[Start of Attachment]
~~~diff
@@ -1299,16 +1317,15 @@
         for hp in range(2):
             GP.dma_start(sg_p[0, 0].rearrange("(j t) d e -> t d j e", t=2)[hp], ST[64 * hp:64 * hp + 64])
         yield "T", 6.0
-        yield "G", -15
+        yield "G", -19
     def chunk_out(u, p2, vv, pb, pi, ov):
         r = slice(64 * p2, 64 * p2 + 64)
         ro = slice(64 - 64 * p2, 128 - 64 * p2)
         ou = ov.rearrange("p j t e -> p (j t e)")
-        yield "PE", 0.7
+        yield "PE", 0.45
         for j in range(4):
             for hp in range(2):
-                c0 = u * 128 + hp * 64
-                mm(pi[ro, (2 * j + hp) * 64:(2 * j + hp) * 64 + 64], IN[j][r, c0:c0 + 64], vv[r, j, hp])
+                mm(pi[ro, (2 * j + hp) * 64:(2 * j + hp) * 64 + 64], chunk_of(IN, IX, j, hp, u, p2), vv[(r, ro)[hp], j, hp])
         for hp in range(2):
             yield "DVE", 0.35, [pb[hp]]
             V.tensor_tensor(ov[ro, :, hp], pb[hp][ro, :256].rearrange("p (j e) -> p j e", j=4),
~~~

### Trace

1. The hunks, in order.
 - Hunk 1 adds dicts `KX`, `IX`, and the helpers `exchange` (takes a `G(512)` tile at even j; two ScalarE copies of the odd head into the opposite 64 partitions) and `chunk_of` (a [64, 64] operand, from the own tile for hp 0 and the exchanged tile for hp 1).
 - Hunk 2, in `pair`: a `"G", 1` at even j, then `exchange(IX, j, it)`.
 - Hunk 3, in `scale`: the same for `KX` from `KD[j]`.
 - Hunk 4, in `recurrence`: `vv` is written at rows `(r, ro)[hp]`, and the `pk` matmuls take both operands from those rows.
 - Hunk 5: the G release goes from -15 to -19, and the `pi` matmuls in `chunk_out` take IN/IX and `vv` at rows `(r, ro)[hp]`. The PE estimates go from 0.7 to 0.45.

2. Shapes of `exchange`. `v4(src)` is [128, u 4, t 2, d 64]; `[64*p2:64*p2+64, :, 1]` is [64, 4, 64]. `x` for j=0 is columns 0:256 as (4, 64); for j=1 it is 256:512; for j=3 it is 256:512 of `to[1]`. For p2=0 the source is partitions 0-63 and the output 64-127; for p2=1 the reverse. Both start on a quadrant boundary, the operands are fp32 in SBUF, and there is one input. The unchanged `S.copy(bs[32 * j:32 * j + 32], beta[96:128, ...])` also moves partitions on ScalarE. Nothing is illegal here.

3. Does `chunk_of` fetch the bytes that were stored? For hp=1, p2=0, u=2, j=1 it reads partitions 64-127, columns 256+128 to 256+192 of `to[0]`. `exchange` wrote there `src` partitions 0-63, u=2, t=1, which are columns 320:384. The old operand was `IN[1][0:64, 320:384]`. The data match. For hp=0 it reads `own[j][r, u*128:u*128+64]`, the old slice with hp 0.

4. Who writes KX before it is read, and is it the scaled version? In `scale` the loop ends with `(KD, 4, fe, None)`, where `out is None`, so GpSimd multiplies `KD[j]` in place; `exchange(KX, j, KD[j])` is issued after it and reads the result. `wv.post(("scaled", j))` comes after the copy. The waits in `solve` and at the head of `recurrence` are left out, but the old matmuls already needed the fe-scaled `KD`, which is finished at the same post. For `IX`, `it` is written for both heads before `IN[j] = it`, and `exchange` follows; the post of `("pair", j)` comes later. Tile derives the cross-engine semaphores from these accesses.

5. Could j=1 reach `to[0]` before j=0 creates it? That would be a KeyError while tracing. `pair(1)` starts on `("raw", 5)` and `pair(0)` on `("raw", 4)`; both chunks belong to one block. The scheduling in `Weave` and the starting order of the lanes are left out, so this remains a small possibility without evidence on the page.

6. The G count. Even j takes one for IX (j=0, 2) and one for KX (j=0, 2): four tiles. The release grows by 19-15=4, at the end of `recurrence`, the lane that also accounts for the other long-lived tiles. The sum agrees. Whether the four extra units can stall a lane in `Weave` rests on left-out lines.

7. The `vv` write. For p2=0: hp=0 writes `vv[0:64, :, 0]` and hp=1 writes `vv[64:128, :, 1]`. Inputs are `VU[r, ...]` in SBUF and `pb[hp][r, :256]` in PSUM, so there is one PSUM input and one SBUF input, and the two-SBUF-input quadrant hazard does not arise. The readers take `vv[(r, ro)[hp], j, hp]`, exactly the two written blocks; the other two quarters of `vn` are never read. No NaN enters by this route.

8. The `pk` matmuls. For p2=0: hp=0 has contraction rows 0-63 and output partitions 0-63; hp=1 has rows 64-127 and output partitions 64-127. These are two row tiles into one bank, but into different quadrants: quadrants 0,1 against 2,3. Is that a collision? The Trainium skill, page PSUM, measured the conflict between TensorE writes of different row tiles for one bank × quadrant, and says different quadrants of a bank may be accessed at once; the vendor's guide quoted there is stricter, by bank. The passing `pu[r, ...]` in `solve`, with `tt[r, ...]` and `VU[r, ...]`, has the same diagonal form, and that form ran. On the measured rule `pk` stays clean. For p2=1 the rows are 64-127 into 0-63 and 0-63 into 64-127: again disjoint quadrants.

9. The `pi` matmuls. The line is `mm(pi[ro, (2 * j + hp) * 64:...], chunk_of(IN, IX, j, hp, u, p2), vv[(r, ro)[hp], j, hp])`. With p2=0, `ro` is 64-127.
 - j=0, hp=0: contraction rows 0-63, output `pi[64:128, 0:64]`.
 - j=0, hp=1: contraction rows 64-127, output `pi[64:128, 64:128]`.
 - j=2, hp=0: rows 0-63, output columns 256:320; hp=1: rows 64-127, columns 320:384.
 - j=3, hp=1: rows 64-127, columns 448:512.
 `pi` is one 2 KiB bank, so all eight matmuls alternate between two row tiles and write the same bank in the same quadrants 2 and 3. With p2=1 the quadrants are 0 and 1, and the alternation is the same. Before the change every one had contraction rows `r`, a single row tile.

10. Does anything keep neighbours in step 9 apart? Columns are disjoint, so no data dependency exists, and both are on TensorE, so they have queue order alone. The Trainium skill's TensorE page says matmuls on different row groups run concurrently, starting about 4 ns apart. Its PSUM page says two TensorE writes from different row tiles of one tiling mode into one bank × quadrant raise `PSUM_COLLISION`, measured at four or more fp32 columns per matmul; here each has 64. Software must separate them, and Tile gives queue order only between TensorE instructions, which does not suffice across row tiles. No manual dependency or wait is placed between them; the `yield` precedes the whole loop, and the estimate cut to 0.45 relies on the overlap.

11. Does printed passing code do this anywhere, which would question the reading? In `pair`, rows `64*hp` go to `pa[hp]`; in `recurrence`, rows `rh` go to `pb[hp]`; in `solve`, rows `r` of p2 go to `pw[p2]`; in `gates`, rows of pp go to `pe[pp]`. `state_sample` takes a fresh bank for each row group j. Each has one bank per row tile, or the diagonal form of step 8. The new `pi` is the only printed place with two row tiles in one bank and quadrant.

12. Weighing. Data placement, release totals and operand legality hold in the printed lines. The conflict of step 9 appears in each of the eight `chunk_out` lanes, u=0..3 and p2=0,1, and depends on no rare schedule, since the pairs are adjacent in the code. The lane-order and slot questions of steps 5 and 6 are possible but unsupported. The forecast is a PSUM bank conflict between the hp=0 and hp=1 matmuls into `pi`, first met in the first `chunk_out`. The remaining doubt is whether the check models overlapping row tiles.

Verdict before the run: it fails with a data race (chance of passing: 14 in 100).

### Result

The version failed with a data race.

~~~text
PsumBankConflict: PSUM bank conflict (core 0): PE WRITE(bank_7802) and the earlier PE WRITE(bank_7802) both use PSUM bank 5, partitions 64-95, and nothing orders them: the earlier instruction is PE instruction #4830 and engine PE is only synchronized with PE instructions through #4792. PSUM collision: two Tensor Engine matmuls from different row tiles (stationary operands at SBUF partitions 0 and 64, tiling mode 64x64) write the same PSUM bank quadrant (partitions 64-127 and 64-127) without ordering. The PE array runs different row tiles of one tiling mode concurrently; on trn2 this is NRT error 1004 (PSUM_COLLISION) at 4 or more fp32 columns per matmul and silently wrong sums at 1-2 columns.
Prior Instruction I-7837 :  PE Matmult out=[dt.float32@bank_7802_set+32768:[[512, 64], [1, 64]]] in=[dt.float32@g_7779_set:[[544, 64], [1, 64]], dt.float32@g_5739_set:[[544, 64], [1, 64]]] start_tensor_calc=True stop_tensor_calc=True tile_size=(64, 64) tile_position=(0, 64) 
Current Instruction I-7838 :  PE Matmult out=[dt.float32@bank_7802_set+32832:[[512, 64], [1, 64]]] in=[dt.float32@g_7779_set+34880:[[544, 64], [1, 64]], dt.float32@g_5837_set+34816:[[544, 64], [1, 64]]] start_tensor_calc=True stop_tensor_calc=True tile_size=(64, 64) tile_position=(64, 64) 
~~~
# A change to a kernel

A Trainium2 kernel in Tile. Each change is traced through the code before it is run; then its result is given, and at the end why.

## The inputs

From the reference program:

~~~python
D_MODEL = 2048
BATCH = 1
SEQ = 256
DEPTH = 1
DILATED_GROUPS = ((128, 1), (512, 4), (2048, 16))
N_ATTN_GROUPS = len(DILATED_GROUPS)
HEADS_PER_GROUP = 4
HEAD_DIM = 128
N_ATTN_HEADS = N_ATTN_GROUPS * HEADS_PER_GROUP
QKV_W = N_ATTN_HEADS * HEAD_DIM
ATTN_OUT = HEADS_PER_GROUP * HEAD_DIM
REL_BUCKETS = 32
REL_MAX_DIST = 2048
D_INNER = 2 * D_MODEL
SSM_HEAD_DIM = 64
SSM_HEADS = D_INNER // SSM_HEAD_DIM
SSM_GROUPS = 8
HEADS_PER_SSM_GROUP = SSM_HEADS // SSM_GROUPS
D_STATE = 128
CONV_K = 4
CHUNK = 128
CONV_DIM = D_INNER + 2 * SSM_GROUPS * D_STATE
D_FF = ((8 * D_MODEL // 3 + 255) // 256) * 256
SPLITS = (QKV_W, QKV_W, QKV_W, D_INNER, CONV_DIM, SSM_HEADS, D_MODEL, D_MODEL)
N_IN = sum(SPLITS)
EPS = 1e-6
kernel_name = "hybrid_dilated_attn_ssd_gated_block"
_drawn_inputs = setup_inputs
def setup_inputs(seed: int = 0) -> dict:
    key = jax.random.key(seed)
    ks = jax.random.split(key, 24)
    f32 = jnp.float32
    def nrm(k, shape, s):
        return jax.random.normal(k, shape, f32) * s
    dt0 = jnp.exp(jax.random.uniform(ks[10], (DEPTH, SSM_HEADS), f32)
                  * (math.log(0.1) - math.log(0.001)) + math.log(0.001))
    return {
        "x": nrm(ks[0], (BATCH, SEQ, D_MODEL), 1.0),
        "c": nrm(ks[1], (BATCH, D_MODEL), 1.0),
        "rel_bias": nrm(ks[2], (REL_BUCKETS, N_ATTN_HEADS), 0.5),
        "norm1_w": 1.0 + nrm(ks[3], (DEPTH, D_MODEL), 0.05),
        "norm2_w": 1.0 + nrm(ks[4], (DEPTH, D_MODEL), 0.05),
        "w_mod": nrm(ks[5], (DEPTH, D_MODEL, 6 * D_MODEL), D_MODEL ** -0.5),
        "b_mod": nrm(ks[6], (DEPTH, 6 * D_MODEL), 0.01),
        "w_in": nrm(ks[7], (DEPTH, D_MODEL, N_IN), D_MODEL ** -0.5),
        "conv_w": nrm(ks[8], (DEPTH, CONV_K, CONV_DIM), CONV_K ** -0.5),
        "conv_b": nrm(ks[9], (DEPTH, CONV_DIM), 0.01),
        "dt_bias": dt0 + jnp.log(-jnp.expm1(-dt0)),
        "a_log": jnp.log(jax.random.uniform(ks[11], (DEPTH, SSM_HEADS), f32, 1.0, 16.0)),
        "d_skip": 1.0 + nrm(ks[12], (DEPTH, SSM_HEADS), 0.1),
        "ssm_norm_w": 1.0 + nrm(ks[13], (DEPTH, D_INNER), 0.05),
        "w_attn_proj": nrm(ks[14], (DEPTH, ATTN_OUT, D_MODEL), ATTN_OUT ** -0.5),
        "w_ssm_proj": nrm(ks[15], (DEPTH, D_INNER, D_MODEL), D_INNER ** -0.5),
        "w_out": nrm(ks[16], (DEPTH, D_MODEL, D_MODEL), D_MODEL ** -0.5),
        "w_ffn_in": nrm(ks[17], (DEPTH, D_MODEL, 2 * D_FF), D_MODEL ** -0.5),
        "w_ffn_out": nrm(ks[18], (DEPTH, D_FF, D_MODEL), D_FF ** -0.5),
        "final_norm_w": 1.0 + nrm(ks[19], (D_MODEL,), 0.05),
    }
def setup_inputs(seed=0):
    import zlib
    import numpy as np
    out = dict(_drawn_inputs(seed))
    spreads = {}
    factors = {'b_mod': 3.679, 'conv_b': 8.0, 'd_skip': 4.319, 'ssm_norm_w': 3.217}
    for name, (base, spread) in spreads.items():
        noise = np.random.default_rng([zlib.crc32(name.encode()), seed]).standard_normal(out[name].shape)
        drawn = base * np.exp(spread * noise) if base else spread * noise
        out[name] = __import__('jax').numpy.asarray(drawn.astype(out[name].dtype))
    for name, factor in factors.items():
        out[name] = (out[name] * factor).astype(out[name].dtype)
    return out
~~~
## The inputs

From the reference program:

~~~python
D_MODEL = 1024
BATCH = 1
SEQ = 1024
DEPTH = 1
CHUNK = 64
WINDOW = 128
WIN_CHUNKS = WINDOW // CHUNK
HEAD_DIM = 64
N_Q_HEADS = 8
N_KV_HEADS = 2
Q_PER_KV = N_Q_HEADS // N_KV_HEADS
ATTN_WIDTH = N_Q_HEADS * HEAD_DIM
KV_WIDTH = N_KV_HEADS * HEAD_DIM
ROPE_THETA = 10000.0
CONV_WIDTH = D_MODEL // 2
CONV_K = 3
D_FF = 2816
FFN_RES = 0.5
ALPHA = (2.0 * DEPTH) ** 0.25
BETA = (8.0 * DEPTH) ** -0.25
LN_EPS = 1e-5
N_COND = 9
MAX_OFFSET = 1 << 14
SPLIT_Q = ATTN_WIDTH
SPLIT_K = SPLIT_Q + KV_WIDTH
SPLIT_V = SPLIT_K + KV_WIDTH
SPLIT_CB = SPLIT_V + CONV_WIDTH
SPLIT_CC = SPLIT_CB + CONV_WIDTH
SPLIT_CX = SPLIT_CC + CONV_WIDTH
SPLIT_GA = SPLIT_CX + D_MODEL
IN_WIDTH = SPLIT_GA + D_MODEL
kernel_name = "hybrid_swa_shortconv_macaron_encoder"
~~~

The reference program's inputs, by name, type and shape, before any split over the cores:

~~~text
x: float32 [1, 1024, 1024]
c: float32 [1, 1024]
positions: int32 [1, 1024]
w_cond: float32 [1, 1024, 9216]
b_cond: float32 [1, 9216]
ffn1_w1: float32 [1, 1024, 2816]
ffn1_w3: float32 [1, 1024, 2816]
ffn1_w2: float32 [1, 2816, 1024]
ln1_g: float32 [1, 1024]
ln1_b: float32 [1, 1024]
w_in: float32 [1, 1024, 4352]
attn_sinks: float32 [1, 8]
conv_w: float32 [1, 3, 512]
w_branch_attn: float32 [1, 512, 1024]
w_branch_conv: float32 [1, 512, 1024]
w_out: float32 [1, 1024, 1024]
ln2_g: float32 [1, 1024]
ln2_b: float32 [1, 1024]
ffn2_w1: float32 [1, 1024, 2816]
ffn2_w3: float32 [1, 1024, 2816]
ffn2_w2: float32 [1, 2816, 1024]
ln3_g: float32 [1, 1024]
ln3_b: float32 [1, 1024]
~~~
[End of Attachment]
(Action item): Copy out precisely the lines from the line with "- Hunk 2, in" to the line with "5. Could j=1" in the material above, including those two lines and omitting all the rest.

(Answer for this exercise):
 - Hunk 2, in `pair`: a `"G", 1` at even j, then `exchange(IX, j, it)`.
 - Hunk 3, in `scale`: the same for `KX` from `KD[j]`.
 - Hunk 4, in `recurrence`: `vv` is written at rows `(r, ro)[hp]`, and the `pk` matmuls take both operands from those rows.
 - Hunk 5: the G release goes from -15 to -19, and the `pi` matmuls in `chunk_out` take IN/IX and `vv` at rows `(r, ro)[hp]`. The PE estimates go from 0.7 to 0.45.

2. Shapes of `exchange`. `v4(src)` is [128, u 4, t 2, d 64]; `[64*p2:64*p2+64, :, 1]` is [64, 4, 64]. `x` for j=0 is columns 0:256 as (4, 64); for j=1 it is 256:512; for j=3 it is 256:512 of `to[1]`. For p2=0 the source is partitions 0-63 and the output 64-127; for p2=1 the reverse. Both start on a quadrant boundary, the operands are fp32 in SBUF, and there is one input. The unchanged `S.copy(bs[32 * j:32 * j + 32], beta[96:128, ...])` also moves partitions on ScalarE. Nothing is illegal here.

3. Does `chunk_of` fetch the bytes that were stored? For hp=1, p2=0, u=2, j=1 it reads partitions 64-127, columns 256+128 to 256+192 of `to[0]`. `exchange` wrote there `src` partitions 0-63, u=2, t=1, which are columns 320:384. The old operand was `IN[1][0:64, 320:384]`. The data match. For hp=0 it reads `own[j][r, u*128:u*128+64]`, the old slice with hp 0.

4. Who writes KX before it is read, and is it the scaled version? In `scale` the loop ends with `(KD, 4, fe, None)`, where `out is None`, so GpSimd multiplies `KD[j]` in place; `exchange(KX, j, KD[j])` is issued after it and reads the result. `wv.post(("scaled", j))` comes after the copy. The waits in `solve` and at the head of `recurrence` are left out, but the old matmuls already needed the fe-scaled `KD`, which is finished at the same post. For `IX`, `it` is written for both heads before `IN[j] = it`, and `exchange` follows; the post of `("pair", j)` comes later. Tile derives the cross-engine semaphores from these accesses.

5. Could j=1 reach `to[0]` before j=0 creates it? That would be a KeyError while tracing. `pair(1)` starts on `("raw", 5)` and `pair(0)` on `("raw", 4)`; both chunks belong to one block. The scheduling in `Weave` and the starting order of the lanes are left out, so this remains a small possibility without evidence on the page.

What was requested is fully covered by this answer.